• **TASK PROMPT**
Up to and including the line with "2. Could a split", output the records exactly as they appear.

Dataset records
┄┄┄┄┄┄┄┄┄┄┄┄┄┄┄┄┄┄┄┄

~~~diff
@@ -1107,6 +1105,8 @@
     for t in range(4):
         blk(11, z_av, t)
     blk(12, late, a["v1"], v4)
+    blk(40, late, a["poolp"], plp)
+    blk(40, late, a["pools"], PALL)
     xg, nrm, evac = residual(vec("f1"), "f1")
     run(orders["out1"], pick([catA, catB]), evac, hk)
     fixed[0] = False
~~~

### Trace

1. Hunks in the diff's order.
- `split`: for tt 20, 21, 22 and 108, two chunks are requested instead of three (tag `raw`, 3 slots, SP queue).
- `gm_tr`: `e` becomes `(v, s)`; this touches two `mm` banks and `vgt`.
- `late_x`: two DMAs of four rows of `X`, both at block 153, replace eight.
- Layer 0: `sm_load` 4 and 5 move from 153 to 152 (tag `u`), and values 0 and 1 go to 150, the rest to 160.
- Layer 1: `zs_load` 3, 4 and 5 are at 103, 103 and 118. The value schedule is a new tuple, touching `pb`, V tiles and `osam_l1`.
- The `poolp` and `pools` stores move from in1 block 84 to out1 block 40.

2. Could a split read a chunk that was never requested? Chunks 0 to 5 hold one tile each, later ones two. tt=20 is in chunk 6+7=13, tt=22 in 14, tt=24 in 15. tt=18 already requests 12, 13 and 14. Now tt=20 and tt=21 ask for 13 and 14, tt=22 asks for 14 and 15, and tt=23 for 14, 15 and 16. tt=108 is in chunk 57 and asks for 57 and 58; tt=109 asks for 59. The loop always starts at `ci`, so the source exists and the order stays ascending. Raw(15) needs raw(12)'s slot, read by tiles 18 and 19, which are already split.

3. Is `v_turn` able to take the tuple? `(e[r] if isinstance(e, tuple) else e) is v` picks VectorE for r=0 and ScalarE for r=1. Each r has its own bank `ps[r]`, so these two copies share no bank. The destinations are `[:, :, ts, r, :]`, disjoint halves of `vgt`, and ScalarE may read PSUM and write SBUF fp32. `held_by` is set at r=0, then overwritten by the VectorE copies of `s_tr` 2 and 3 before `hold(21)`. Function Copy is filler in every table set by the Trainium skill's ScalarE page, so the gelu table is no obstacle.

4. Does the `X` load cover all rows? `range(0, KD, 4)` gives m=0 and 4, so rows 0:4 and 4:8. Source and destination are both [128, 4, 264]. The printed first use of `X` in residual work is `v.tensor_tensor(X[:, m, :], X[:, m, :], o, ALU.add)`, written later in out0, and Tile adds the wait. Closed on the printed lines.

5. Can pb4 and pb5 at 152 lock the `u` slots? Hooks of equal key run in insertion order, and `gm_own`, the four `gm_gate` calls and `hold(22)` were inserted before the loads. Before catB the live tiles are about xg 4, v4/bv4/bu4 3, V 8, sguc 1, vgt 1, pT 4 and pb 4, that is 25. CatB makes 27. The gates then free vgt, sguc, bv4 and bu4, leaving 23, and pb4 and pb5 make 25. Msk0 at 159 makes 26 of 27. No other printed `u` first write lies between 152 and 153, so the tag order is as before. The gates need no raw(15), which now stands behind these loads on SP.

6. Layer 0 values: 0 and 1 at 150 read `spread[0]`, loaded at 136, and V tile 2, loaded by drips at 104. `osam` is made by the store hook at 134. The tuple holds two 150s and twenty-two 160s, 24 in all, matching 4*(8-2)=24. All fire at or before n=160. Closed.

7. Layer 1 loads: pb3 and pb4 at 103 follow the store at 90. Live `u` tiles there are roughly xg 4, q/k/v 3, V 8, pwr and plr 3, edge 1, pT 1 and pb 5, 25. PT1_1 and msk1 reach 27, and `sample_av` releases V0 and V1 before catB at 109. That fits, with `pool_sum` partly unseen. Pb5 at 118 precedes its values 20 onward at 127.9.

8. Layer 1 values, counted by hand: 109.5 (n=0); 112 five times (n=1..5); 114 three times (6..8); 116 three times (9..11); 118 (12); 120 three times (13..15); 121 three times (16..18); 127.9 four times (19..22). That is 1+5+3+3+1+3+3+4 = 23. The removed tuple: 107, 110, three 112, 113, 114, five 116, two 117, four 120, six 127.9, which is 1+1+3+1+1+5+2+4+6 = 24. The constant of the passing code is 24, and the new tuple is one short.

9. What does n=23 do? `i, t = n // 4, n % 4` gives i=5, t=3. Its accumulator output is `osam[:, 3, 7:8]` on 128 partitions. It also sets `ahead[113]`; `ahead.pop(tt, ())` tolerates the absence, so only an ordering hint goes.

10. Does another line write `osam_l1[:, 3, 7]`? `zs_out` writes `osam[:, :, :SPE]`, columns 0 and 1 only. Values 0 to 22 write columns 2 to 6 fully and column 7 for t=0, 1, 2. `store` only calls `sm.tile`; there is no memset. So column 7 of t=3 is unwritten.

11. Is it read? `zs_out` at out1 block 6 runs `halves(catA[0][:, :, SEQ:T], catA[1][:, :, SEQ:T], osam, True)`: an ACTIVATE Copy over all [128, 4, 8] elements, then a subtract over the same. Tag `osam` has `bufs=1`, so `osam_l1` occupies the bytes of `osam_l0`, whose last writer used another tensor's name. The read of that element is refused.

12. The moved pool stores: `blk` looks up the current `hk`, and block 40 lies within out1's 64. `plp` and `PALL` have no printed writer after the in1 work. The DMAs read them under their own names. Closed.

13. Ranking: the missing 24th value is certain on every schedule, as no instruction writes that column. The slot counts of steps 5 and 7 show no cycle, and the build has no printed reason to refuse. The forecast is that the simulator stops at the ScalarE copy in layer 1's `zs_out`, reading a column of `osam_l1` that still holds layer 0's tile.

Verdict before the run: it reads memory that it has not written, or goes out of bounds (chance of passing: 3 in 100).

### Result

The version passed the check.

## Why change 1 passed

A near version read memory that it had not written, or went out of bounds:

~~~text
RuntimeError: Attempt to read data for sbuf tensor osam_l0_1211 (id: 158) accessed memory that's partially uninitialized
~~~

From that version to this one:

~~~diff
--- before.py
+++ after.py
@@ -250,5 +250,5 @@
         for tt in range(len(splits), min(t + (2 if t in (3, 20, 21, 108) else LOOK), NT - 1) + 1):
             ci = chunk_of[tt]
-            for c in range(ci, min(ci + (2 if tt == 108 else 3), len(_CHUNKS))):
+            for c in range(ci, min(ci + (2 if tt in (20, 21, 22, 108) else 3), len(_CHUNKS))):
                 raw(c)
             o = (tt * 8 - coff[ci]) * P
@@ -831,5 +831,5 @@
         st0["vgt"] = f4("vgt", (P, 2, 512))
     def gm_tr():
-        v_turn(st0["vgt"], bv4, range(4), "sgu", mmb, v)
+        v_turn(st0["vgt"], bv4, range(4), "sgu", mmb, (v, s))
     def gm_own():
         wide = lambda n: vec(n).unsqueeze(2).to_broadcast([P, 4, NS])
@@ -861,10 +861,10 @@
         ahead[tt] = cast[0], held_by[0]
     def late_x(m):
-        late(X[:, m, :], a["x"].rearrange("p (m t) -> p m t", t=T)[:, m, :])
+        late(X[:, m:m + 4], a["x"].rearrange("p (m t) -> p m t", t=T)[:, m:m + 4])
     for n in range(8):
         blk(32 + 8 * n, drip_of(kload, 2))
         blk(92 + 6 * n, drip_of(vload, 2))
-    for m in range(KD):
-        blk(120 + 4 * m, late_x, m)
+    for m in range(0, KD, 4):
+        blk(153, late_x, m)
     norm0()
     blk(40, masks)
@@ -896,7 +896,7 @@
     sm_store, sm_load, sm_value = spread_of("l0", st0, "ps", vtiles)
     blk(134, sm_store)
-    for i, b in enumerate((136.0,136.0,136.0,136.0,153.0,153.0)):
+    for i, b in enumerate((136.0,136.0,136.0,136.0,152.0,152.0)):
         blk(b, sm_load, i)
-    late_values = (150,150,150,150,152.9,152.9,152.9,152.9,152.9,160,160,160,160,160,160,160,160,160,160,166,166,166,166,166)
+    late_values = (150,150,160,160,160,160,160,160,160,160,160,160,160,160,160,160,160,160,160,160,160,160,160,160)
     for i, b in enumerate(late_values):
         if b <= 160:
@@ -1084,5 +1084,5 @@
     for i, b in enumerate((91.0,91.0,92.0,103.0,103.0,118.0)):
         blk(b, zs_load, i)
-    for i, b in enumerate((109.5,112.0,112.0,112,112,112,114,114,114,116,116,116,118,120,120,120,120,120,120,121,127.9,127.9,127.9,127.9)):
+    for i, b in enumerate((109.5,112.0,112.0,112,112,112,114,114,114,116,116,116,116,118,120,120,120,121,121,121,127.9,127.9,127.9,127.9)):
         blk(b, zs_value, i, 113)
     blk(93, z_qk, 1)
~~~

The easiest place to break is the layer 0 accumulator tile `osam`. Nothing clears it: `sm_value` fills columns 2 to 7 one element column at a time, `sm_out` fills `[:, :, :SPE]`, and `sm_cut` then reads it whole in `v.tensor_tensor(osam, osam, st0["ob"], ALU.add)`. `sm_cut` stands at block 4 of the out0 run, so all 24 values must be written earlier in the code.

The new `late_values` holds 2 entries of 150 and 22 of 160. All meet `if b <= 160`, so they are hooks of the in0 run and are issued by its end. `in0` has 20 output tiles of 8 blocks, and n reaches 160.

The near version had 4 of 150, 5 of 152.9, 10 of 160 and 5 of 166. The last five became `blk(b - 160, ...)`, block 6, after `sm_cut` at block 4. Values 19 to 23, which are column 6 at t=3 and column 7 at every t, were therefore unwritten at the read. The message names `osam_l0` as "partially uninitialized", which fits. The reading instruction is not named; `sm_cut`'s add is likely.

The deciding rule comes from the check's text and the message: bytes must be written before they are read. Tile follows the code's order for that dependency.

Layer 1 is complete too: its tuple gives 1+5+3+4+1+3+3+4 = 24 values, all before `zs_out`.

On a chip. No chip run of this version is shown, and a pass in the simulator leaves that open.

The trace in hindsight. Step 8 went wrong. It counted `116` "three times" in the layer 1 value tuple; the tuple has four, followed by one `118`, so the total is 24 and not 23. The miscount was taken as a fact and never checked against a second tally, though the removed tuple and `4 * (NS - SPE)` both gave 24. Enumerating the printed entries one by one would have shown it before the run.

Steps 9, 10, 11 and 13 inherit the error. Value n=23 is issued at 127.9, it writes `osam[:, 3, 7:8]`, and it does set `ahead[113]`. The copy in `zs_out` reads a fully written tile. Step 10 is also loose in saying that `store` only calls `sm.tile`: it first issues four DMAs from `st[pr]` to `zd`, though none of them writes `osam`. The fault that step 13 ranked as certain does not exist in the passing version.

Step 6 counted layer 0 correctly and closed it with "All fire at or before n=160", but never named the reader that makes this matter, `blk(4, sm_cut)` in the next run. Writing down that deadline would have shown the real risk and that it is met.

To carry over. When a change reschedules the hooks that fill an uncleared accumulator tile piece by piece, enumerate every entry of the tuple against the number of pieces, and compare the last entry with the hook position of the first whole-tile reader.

┄┄┄┄┄┄┄┄┄┄┄┄┄┄┄┄┄┄┄┄

• **THE ANSWER**
~~~diff
@@ -1107,6 +1105,8 @@
     for t in range(4):
         blk(11, z_av, t)
     blk(12, late, a["v1"], v4)
+    blk(40, late, a["poolp"], plp)
+    blk(40, late, a["pools"], PALL)
     xg, nrm, evac = residual(vec("f1"), "f1")
     run(orders["out1"], pick([catA, catB]), evac, hk)
     fixed[0] = False
~~~

### Trace

1. Hunks in the diff's order.
- `split`: for tt 20, 21, 22 and 108, two chunks are requested instead of three (tag `raw`, 3 slots, SP queue).
- `gm_tr`: `e` becomes `(v, s)`; this touches two `mm` banks and `vgt`.
- `late_x`: two DMAs of four rows of `X`, both at block 153, replace eight.
- Layer 0: `sm_load` 4 and 5 move from 153 to 152 (tag `u`), and values 0 and 1 go to 150, the rest to 160.
- Layer 1: `zs_load` 3, 4 and 5 are at 103, 103 and 118. The value schedule is a new tuple, touching `pb`, V tiles and `osam_l1`.
- The `poolp` and `pools` stores move from in1 block 84 to out1 block 40.

2. Could a split read a chunk that was never requested? Chunks 0 to 5 hold one tile each, later ones two. tt=20 is in chunk 6+7=13, tt=22 in 14, tt=24 in 15. tt=18 already requests 12, 13 and 14. Now tt=20 and tt=21 ask for 13 and 14, tt=22 asks for 14 and 15, and tt=23 for 14, 15 and 16. tt=108 is in chunk 57 and asks for 57 and 58; tt=109 asks for 59. The loop always starts at `ci`, so the source exists and the order stays ascending. Raw(15) needs raw(12)'s slot, read by tiles 18 and 19, which are already split.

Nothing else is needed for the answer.